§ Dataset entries
*****

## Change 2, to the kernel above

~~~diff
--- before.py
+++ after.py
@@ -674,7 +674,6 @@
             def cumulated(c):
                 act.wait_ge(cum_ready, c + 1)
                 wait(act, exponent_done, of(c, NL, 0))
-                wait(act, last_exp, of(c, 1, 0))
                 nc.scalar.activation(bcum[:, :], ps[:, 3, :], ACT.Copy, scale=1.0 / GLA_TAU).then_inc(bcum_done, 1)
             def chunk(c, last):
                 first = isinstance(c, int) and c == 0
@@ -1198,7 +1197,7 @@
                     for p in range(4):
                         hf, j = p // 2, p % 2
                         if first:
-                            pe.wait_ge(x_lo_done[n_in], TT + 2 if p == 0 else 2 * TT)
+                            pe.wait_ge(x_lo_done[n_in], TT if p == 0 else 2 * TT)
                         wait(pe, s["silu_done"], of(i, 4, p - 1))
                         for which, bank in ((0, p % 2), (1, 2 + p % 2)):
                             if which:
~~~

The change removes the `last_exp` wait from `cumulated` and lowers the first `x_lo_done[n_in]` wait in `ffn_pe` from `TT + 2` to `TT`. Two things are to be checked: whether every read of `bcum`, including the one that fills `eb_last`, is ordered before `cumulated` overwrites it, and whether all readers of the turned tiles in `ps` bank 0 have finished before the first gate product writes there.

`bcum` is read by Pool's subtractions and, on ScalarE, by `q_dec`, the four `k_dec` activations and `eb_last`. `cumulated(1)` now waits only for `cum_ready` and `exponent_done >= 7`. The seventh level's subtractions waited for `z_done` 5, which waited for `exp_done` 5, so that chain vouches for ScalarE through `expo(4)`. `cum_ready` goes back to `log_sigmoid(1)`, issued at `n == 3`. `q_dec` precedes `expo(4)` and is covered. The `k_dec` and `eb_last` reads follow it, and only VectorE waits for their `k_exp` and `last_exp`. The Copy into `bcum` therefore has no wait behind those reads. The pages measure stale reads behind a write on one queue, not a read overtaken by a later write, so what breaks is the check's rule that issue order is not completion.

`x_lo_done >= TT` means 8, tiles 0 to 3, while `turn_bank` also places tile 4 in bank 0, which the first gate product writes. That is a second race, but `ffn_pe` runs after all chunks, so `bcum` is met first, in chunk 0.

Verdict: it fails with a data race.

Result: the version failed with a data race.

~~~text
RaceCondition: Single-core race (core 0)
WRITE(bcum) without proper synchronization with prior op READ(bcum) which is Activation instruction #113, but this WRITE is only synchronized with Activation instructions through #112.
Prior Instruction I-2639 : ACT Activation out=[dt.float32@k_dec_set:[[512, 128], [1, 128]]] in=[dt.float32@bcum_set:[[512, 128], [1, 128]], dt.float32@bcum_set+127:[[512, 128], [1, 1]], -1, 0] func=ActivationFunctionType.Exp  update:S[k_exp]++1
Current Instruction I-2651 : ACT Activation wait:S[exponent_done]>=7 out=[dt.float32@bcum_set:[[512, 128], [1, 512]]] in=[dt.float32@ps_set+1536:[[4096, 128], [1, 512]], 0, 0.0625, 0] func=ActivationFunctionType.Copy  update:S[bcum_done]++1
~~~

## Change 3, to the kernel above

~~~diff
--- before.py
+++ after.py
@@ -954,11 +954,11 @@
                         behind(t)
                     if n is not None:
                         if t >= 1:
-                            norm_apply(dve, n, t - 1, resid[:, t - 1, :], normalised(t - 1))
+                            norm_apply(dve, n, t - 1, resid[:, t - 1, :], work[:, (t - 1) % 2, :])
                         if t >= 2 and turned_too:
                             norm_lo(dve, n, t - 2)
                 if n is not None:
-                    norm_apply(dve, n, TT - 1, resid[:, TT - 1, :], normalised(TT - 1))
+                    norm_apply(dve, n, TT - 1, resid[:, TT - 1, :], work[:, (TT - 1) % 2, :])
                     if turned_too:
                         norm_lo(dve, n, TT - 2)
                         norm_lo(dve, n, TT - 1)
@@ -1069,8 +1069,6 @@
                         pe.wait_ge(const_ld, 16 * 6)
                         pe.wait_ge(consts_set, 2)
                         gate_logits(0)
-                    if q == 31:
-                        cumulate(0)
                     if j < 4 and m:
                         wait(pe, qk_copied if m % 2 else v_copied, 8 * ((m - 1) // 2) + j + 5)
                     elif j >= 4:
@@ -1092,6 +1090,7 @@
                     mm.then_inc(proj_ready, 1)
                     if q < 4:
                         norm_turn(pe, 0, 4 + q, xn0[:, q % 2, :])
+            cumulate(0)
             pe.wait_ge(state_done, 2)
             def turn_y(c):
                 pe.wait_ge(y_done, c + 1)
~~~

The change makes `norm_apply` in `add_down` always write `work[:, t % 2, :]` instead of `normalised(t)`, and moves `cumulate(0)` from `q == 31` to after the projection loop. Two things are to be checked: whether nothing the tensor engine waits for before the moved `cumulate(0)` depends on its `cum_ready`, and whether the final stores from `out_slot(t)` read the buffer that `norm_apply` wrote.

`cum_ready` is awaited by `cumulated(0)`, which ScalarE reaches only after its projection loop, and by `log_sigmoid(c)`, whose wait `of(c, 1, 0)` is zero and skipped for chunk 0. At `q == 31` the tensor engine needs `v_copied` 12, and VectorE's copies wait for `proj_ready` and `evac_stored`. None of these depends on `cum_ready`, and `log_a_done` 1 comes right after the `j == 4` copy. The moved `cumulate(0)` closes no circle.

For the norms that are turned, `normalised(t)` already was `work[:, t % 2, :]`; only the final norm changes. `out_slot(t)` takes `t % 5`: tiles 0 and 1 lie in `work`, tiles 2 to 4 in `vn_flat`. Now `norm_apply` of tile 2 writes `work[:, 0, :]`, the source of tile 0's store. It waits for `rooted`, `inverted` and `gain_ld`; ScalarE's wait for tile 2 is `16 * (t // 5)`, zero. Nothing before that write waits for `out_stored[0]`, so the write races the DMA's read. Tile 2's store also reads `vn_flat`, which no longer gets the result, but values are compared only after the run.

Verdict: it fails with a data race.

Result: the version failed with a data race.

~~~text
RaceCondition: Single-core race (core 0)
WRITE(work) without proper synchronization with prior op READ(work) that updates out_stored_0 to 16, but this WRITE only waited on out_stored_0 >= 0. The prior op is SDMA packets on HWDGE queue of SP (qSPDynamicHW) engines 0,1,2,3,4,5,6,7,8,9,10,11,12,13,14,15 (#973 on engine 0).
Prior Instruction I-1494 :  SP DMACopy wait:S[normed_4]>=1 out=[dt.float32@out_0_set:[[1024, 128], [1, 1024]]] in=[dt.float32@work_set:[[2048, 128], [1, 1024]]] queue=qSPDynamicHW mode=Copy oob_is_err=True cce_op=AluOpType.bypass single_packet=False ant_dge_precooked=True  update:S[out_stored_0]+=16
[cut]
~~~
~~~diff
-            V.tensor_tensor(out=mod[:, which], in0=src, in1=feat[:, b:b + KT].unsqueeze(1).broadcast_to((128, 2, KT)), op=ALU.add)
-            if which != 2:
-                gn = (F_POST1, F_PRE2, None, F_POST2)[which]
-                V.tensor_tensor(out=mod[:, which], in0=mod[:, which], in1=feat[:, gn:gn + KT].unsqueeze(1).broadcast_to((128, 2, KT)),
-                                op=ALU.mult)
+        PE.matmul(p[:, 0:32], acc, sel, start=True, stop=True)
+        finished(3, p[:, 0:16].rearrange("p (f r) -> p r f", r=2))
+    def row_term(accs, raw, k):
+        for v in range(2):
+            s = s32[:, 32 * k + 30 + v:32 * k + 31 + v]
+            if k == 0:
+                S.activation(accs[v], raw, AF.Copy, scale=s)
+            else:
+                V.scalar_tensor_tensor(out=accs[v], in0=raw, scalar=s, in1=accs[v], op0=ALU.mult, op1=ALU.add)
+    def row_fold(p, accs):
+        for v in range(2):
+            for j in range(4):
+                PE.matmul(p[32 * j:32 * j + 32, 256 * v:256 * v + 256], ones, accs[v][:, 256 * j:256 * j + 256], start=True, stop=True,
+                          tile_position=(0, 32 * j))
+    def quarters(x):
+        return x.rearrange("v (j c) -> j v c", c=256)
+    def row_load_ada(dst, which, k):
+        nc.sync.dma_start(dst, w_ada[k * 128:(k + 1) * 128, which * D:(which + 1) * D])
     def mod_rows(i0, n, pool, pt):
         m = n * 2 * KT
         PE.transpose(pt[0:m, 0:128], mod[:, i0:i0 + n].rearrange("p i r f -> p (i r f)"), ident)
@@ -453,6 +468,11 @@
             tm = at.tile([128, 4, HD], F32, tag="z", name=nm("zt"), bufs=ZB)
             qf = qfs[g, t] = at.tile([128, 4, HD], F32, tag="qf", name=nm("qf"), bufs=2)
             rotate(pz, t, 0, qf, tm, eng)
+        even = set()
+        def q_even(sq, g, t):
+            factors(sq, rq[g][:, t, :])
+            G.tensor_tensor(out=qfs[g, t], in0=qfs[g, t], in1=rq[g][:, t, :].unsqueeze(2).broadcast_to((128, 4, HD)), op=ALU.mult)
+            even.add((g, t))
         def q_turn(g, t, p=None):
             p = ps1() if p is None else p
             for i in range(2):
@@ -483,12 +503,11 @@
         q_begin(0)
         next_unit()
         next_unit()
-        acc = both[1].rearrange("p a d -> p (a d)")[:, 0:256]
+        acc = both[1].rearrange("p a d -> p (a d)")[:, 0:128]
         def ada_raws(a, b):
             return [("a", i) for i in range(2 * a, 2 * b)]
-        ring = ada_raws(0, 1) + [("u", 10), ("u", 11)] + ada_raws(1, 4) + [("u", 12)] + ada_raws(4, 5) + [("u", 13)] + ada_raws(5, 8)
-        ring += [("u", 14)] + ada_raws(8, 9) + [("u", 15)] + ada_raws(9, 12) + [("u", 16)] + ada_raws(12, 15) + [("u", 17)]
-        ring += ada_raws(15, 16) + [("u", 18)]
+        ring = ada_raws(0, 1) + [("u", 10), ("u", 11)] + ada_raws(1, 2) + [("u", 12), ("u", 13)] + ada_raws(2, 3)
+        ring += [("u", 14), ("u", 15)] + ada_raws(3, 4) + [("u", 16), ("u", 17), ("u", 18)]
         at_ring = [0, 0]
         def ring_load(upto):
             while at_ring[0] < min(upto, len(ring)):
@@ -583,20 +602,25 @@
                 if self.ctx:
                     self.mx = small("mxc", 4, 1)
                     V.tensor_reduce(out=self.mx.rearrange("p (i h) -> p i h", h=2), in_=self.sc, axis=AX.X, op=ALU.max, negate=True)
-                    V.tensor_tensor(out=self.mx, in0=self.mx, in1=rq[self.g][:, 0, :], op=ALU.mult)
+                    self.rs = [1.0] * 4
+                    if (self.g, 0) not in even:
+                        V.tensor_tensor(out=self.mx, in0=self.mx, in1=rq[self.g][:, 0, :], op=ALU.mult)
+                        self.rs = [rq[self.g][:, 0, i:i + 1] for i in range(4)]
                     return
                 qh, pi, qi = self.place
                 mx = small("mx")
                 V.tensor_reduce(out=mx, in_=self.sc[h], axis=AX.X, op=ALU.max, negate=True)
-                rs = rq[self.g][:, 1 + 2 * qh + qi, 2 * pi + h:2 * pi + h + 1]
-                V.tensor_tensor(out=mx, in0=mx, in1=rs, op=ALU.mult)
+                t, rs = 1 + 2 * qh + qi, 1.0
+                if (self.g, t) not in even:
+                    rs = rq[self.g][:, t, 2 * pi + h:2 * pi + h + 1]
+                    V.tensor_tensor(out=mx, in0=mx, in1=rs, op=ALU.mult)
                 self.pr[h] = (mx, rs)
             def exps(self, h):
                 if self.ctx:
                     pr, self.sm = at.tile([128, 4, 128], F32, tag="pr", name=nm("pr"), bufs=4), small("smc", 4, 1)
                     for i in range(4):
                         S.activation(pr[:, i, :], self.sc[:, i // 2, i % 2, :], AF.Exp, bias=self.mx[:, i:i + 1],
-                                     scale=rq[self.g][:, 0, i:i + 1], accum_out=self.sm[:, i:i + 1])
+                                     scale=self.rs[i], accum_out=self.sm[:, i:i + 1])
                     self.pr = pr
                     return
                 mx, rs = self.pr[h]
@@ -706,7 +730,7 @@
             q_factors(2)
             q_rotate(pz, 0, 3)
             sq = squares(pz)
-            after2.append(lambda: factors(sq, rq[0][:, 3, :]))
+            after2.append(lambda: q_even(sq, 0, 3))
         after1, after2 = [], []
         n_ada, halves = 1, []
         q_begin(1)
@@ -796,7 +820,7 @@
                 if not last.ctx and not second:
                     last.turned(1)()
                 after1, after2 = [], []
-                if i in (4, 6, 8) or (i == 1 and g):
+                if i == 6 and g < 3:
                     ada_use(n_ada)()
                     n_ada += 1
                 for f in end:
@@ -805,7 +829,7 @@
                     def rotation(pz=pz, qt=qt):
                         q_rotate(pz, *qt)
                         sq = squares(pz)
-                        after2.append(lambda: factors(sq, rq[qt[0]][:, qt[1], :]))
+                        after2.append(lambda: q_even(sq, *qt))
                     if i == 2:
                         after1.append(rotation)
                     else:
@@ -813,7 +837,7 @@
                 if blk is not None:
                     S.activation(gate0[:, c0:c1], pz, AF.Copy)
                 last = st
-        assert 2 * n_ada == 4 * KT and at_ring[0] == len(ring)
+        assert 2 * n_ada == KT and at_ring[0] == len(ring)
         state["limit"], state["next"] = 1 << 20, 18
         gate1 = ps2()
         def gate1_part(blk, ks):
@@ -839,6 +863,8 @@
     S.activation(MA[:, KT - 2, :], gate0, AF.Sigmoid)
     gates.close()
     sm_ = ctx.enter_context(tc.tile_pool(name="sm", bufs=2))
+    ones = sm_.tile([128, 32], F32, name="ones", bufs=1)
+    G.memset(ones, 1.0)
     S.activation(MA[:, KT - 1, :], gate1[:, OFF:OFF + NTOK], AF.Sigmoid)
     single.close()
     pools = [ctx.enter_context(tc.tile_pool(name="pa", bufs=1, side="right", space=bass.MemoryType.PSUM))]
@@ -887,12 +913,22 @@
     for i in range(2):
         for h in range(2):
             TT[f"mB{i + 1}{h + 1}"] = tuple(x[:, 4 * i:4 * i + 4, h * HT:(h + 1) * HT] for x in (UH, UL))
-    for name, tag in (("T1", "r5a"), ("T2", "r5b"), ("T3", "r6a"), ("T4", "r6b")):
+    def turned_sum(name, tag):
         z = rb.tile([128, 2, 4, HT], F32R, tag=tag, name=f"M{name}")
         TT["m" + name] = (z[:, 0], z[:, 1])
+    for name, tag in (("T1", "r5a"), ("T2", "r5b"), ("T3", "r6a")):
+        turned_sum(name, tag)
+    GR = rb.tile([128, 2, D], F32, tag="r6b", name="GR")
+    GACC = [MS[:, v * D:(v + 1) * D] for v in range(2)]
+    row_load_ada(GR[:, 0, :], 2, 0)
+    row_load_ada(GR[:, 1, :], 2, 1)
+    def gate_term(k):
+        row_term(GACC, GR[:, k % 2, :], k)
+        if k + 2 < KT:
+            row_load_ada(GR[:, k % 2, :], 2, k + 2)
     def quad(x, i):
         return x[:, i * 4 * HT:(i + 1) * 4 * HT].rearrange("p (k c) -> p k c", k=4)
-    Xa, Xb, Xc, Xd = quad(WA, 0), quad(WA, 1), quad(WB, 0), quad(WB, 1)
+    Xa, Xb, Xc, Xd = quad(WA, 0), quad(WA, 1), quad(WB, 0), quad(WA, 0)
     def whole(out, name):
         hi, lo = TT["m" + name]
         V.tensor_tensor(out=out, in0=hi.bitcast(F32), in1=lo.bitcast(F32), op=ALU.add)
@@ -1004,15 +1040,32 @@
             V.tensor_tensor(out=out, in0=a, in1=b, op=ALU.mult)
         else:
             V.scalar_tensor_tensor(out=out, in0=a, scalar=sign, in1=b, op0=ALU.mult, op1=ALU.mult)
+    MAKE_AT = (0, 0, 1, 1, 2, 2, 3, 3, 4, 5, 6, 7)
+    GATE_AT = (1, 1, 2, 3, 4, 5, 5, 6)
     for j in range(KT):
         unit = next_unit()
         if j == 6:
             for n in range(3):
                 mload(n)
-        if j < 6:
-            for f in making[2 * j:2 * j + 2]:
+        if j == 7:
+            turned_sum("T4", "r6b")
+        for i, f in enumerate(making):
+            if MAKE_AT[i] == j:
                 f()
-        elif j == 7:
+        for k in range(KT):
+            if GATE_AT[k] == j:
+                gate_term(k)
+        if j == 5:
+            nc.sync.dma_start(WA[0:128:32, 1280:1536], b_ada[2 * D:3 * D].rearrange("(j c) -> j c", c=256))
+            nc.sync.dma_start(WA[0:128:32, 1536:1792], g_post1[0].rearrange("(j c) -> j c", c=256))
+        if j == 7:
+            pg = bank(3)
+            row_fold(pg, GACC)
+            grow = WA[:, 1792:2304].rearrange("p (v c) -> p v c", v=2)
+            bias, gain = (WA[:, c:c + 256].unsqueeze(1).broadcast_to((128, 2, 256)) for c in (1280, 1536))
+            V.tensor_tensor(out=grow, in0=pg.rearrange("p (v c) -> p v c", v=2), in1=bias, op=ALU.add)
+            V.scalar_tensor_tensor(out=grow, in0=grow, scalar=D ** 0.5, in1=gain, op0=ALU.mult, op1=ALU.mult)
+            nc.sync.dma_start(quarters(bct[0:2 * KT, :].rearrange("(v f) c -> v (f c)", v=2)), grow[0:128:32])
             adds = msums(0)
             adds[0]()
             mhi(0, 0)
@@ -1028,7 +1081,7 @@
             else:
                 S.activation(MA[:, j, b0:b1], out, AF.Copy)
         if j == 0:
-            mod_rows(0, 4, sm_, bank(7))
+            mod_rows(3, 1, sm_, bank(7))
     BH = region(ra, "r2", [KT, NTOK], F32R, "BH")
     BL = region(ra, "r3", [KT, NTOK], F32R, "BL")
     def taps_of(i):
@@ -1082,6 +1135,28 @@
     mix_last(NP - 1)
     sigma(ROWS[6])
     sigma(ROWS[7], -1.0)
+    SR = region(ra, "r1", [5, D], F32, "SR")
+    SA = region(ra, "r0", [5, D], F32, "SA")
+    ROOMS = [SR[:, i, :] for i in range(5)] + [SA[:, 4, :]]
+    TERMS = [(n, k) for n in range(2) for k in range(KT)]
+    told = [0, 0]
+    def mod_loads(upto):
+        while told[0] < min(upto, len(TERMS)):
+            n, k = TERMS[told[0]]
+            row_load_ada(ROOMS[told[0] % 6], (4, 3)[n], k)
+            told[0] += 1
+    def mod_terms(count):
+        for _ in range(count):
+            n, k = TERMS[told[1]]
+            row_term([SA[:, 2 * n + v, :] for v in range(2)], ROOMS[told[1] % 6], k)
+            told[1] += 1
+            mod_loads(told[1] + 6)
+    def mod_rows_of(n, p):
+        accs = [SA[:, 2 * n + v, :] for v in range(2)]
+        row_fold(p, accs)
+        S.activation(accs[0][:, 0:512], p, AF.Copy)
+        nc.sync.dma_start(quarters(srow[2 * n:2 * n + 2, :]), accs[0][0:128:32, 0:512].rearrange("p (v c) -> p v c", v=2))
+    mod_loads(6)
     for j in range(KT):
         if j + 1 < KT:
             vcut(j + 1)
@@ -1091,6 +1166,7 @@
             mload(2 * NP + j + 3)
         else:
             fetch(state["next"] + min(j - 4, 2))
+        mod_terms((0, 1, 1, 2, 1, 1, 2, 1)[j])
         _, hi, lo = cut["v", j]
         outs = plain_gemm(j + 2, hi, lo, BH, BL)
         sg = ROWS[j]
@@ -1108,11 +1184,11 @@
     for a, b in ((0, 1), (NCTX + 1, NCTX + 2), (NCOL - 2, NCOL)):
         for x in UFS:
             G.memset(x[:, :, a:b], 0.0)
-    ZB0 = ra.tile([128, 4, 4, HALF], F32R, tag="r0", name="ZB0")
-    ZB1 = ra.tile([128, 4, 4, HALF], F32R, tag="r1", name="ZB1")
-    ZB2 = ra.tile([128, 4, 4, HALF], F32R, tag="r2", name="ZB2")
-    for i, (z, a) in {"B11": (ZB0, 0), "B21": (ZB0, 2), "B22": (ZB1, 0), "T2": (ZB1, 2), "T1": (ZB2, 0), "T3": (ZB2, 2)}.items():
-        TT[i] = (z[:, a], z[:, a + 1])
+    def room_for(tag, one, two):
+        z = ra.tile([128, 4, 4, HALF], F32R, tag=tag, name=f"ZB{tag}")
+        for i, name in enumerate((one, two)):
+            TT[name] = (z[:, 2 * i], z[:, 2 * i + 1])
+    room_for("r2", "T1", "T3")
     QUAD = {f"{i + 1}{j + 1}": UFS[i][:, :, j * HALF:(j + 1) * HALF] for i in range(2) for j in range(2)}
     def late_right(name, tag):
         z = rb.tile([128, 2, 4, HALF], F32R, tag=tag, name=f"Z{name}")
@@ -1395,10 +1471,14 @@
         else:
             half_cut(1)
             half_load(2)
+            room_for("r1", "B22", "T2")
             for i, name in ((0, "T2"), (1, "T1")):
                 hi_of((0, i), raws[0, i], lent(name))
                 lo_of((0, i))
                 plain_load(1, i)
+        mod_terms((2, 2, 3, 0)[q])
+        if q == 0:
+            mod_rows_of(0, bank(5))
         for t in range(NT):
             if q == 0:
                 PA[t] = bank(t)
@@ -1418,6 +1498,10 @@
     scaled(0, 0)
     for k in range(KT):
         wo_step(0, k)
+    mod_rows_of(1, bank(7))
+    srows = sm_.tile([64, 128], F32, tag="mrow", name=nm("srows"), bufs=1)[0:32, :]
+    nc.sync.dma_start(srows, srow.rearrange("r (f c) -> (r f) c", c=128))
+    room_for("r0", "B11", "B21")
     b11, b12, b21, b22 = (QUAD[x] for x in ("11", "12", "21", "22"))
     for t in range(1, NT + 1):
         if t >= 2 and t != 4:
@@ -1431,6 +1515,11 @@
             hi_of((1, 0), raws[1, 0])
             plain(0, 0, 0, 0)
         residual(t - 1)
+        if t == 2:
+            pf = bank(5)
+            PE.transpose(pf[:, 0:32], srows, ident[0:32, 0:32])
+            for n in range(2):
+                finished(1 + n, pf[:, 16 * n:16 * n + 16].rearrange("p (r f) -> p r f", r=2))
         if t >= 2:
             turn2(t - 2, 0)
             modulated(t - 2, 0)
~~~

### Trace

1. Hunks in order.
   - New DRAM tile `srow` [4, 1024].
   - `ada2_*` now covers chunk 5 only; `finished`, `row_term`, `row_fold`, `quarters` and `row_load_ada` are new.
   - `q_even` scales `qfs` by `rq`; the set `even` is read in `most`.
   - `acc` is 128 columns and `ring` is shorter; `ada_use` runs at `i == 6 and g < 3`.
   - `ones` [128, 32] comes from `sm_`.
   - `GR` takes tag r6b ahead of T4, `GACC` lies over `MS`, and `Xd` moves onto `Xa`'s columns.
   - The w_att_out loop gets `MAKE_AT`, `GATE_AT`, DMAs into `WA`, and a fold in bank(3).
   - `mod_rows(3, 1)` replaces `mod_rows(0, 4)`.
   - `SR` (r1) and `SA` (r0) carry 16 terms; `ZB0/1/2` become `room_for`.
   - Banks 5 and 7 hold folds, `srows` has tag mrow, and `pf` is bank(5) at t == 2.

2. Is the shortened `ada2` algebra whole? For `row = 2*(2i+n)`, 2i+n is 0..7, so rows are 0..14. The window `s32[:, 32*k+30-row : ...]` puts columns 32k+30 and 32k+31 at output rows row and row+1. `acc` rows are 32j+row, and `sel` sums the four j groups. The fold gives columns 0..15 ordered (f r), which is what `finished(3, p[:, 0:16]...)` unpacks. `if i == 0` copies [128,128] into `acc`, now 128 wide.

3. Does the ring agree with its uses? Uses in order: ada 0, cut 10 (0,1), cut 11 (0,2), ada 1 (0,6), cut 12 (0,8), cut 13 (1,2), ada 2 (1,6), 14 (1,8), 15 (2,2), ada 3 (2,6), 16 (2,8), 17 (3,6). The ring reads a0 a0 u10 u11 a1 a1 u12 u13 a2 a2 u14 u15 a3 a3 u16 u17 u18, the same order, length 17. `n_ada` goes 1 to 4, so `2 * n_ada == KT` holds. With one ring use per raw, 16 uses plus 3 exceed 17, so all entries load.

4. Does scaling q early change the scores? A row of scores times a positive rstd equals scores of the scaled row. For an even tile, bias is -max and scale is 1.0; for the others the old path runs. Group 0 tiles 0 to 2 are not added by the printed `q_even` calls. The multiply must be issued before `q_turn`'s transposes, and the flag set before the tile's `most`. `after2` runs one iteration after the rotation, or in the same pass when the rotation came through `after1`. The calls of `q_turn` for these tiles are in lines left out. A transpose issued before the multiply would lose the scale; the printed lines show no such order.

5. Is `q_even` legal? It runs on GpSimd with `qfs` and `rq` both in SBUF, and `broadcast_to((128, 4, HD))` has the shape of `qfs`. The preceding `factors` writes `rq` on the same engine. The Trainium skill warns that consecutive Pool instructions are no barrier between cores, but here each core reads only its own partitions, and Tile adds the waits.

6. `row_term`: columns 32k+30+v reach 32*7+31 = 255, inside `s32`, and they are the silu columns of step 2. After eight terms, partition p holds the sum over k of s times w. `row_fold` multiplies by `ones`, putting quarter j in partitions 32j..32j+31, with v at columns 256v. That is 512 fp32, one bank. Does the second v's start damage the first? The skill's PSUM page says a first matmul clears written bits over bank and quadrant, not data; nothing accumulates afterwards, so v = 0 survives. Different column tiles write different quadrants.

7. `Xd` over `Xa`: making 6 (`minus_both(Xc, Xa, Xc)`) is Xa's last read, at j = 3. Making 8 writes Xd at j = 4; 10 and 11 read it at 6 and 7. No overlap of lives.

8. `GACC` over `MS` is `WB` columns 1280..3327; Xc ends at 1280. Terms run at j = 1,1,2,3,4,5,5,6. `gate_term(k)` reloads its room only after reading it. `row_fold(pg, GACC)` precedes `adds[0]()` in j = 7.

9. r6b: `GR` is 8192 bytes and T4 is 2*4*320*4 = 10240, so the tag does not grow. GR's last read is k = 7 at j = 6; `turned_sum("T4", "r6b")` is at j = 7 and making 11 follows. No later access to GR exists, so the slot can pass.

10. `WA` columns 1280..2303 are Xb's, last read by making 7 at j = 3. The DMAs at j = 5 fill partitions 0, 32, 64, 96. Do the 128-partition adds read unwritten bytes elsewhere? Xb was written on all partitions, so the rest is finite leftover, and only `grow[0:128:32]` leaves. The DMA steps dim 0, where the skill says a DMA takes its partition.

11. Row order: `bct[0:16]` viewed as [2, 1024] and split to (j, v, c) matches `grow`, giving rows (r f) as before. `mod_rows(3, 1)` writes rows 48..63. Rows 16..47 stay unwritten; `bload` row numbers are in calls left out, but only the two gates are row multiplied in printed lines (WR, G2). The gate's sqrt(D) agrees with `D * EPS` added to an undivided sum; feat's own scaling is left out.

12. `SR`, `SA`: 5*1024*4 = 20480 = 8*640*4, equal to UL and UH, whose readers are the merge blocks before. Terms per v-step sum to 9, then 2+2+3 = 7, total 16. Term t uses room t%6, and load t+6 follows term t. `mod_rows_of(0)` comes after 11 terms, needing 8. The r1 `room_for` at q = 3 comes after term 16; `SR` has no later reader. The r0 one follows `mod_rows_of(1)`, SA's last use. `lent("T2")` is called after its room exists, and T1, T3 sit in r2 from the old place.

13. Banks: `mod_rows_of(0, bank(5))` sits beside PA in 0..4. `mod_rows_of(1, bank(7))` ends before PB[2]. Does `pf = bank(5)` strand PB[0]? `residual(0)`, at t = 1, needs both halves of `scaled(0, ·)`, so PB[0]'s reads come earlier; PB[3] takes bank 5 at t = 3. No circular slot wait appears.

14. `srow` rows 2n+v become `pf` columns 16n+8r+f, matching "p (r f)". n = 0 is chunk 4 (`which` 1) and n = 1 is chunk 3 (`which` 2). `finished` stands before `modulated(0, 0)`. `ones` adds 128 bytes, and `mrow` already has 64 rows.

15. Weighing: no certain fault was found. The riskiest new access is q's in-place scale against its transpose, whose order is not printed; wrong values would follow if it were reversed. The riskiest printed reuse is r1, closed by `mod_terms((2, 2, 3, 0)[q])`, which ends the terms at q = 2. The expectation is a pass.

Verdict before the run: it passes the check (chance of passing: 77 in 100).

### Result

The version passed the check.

*****

§ PROBLEM STATEMENT
Starting at the line above that holds "3. Does the" and ending at the line that holds "adds the waits.", transcribe each line exactly and include no other lines.

§ RESULT OF THE EXERCISE
3. Does the ring agree with its uses? Uses in order: ada 0, cut 10 (0,1), cut 11 (0,2), ada 1 (0,6), cut 12 (0,8), cut 13 (1,2), ada 2 (1,6), 14 (1,8), 15 (2,2), ada 3 (2,6), 16 (2,8), 17 (3,6). The ring reads a0 a0 u10 u11 a1 a1 u12 u13 a2 a2 u14 u15 a3 a3 u16 u17 u18, the same order, length 17. `n_ada` goes 1 to 4, so `2 * n_ada == KT` holds. With one ring use per raw, 16 uses plus 3 exceed 17, so all entries load.

4. Does scaling q early change the scores? A row of scores times a positive rstd equals scores of the scaled row. For an even tile, bias is -max and scale is 1.0; for the others the old path runs. Group 0 tiles 0 to 2 are not added by the printed `q_even` calls. The multiply must be issued before `q_turn`'s transposes, and the flag set before the tile's `most`. `after2` runs one iteration after the rotation, or in the same pass when the rotation came through `after1`. The calls of `q_turn` for these tiles are in lines left out. A transpose issued before the multiply would lose the scale; the printed lines show no such order.

5. Is `q_even` legal? It runs on GpSimd with `qfs` and `rq` both in SBUF, and `broadcast_to((128, 4, HD))` has the shape of `qfs`. The preceding `factors` writes `rq` on the same engine. The Trainium skill warns that consecutive Pool instructions are no barrier between cores, but here each core reads only its own partitions, and Tile adds the waits.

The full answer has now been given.